Task prompt: Looking at the records below, say how many lines include "turned", and add nothing else.

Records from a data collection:
__________
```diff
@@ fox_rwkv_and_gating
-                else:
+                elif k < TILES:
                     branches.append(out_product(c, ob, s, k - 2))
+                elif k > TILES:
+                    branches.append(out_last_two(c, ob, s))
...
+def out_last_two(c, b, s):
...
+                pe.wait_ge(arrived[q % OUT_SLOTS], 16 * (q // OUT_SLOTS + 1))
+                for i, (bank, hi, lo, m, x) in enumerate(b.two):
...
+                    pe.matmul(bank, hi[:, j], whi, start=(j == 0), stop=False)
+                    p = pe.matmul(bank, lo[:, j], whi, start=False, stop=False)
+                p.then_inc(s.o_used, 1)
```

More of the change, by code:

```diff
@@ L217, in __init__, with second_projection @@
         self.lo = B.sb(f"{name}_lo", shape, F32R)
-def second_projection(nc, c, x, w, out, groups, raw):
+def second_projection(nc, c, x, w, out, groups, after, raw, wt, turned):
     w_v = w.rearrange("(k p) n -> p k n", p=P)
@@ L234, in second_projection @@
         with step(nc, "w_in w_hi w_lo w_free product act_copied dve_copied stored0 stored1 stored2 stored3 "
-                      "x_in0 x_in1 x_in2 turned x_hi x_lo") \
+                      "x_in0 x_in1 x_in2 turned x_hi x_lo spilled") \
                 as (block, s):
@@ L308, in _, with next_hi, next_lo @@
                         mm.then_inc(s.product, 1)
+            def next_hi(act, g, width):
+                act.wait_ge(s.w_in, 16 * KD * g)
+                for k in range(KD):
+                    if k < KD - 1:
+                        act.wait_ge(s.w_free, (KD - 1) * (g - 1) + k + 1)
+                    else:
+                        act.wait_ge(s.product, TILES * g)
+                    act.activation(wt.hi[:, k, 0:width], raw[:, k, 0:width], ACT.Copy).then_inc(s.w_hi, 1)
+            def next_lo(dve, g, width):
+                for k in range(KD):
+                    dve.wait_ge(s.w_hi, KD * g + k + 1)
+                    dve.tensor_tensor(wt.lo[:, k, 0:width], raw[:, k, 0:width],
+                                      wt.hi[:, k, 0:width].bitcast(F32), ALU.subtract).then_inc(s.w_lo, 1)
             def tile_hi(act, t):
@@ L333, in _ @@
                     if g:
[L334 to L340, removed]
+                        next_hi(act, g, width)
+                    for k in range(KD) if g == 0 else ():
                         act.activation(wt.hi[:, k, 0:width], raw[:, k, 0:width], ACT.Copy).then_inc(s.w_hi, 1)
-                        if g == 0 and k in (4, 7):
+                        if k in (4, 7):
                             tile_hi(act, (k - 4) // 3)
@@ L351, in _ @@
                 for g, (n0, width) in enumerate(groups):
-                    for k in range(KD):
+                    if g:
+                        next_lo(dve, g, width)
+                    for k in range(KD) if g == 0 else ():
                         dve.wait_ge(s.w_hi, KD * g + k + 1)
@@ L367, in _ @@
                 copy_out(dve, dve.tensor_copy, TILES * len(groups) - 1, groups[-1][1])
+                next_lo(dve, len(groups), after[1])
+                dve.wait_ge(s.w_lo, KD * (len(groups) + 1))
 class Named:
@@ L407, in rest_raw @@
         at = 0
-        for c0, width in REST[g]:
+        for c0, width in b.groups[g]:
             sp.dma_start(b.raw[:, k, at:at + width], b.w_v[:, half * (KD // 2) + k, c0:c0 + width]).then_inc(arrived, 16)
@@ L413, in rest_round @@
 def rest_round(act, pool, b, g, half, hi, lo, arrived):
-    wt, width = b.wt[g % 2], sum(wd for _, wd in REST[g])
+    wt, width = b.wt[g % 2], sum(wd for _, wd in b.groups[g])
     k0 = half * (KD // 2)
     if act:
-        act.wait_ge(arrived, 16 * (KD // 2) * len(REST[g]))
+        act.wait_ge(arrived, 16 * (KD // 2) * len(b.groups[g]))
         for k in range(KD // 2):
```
__________
Written response: 3